→ **Try it**:
Below are some records. Return exactly the lines from the one containing "had written it." through the one containing "The trace in", both included, and only those.

→ **Material shown**:
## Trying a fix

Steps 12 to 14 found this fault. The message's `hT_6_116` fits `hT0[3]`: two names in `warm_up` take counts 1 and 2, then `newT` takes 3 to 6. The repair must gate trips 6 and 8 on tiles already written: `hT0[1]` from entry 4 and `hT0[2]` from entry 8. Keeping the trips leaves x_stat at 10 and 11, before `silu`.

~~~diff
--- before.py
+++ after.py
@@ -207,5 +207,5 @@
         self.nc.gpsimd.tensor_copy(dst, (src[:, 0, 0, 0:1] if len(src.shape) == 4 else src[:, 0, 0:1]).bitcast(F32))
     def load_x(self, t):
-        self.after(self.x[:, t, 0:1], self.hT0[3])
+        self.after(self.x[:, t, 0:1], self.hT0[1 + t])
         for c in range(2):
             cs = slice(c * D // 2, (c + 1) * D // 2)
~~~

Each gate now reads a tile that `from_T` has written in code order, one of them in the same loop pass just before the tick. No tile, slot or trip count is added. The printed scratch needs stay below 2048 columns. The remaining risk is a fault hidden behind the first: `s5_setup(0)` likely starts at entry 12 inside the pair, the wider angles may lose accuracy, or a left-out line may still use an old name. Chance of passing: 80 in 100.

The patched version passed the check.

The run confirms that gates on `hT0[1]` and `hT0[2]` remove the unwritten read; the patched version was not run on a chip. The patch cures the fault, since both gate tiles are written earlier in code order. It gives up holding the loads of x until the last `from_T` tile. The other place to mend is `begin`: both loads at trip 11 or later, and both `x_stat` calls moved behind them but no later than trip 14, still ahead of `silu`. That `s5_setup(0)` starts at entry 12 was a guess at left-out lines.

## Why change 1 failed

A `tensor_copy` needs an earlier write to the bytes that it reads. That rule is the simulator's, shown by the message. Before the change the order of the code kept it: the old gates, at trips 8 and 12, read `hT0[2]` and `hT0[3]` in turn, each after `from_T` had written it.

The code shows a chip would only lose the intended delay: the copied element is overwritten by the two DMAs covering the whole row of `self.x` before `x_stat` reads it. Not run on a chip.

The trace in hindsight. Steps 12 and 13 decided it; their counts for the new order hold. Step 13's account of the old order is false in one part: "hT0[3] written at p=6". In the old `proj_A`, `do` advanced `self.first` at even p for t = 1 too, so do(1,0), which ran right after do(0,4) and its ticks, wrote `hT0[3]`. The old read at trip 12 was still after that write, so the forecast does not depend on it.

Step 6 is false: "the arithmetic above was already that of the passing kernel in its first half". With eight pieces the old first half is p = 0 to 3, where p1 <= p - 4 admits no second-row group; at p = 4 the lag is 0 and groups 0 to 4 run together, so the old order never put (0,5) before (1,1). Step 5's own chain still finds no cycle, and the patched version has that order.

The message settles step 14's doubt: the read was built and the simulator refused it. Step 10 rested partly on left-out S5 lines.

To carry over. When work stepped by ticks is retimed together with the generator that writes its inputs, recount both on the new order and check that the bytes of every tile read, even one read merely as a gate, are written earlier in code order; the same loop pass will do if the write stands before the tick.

→ **Written answer**:
A `tensor_copy` needs an earlier write to the bytes that it reads. That rule is the simulator's, shown by the message. Before the change the order of the code kept it: the old gates, at trips 8 and 12, read `hT0[2]` and `hT0[3]` in turn, each after `from_T` had written it.

The code shows a chip would only lose the intended delay: the copied element is overwritten by the two DMAs covering the whole row of `self.x` before `x_stat` reads it. Not run on a chip.

The trace in hindsight. Steps 12 and 13 decided it; their counts for the new order hold. Step 13's account of the old order is false in one part: "hT0[3] written at p=6". In the old `proj_A`, `do` advanced `self.first` at even p for t = 1 too, so do(1,0), which ran right after do(0,4) and its ticks, wrote `hT0[3]`. The old read at trip 12 was still after that write, so the forecast does not depend on it.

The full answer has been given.